Items from a data source:
◆ ◆ ◆
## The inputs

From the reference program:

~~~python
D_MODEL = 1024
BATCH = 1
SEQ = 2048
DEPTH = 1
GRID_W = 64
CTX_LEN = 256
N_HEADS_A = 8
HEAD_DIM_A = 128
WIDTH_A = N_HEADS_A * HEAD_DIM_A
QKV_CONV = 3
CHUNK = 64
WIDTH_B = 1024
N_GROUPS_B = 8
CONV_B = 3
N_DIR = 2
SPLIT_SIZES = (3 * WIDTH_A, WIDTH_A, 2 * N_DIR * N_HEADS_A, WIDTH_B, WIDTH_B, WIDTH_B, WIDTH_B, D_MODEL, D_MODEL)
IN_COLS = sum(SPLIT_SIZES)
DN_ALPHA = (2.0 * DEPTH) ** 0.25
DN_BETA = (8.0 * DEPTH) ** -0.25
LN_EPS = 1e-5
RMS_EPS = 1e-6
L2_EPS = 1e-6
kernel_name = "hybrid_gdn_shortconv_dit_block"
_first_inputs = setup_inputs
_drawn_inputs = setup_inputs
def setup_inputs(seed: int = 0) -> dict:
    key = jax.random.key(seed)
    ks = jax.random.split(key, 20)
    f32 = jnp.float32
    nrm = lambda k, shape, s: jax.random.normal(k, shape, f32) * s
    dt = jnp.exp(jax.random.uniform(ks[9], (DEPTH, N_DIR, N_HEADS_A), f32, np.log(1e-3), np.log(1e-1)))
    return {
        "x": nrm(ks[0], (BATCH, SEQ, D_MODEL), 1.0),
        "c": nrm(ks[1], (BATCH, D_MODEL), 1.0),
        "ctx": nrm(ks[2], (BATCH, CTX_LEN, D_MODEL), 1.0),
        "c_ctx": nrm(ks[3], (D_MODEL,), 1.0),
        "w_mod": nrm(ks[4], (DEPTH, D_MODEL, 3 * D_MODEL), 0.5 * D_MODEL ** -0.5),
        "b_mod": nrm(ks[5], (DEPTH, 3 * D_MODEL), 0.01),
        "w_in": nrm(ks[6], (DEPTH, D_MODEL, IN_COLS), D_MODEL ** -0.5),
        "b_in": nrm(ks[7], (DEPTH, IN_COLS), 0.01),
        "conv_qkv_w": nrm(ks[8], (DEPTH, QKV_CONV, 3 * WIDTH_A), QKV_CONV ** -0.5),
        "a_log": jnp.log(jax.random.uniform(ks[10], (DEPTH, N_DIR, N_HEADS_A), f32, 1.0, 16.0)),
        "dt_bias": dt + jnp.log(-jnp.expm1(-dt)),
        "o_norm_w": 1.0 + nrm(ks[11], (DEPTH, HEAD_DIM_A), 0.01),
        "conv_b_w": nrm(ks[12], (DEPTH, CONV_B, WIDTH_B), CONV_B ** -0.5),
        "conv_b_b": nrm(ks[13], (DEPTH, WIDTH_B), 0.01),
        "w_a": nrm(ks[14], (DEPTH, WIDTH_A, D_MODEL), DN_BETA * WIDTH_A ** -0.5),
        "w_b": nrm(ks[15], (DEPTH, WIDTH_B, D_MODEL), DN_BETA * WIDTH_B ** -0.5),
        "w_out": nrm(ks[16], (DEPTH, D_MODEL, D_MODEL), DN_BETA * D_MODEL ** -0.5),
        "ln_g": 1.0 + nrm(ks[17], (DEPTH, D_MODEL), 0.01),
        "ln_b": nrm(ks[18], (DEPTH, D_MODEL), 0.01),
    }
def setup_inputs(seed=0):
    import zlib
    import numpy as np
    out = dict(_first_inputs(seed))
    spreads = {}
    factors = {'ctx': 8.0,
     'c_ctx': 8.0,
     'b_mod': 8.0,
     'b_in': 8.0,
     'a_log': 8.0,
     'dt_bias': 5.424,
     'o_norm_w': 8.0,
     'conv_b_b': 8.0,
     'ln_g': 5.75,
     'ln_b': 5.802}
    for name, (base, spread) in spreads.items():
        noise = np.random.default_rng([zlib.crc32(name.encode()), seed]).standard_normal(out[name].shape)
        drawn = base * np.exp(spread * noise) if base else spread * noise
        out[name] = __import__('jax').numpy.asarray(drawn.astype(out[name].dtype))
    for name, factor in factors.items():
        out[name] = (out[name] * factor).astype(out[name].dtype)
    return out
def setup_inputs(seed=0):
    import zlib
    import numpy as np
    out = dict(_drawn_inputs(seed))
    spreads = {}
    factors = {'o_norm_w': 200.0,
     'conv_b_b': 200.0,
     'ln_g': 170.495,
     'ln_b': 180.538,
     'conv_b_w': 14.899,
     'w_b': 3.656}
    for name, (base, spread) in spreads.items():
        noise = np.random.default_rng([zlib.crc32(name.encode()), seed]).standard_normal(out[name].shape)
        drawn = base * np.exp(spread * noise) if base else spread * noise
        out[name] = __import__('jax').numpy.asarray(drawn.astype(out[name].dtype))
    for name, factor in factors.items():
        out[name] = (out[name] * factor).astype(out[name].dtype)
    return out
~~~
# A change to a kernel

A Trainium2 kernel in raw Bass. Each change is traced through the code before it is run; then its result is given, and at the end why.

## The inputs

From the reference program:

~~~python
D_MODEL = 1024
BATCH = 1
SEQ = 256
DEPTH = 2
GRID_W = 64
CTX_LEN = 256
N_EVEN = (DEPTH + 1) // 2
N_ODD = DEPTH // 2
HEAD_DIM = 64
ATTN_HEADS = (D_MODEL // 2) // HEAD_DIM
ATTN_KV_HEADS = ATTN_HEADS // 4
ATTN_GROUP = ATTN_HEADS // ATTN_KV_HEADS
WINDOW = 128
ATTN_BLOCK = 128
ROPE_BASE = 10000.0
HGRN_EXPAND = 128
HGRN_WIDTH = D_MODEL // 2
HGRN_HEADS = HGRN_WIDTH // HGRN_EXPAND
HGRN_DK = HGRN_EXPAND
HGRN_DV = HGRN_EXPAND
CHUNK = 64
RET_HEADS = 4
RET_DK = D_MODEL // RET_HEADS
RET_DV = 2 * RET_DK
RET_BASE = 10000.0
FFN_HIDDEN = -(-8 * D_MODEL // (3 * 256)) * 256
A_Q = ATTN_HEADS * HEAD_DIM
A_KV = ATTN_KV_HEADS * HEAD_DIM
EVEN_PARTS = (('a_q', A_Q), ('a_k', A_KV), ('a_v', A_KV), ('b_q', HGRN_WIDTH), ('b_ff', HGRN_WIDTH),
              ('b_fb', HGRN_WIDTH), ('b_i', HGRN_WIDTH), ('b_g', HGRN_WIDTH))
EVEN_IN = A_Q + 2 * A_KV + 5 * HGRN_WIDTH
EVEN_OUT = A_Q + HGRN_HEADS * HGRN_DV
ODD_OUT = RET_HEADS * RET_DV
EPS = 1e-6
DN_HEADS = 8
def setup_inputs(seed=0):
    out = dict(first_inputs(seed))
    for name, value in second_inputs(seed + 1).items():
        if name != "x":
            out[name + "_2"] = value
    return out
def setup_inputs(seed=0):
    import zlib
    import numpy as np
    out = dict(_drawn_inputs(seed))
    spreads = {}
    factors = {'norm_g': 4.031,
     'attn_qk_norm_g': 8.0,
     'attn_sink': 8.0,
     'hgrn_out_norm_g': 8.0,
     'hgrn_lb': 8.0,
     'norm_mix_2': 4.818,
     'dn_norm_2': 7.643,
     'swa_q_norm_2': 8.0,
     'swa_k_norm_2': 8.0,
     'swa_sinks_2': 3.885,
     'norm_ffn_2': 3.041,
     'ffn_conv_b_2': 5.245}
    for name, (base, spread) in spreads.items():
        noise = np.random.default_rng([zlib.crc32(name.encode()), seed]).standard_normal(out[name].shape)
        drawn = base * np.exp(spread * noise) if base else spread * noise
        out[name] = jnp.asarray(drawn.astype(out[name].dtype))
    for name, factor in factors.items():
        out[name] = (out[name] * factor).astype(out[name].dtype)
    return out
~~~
◆ ◆ ◆
DIRECTIONS FOR THIS TASK: Reproduce verbatim the lines above, from the line with "nrm = lambda" through the line with "nrm(ks[5], (DEPTH, 3".

SOLUTION TO THE EXERCISE:
    nrm = lambda k, shape, s: jax.random.normal(k, shape, f32) * s
    dt = jnp.exp(jax.random.uniform(ks[9], (DEPTH, N_DIR, N_HEADS_A), f32, np.log(1e-3), np.log(1e-1)))
    return {
        "x": nrm(ks[0], (BATCH, SEQ, D_MODEL), 1.0),
        "c": nrm(ks[1], (BATCH, D_MODEL), 1.0),
        "ctx": nrm(ks[2], (BATCH, CTX_LEN, D_MODEL), 1.0),
        "c_ctx": nrm(ks[3], (D_MODEL,), 1.0),
        "w_mod": nrm(ks[4], (DEPTH, D_MODEL, 3 * D_MODEL), 0.5 * D_MODEL ** -0.5),
        "b_mod": nrm(ks[5], (DEPTH, 3 * D_MODEL), 0.01),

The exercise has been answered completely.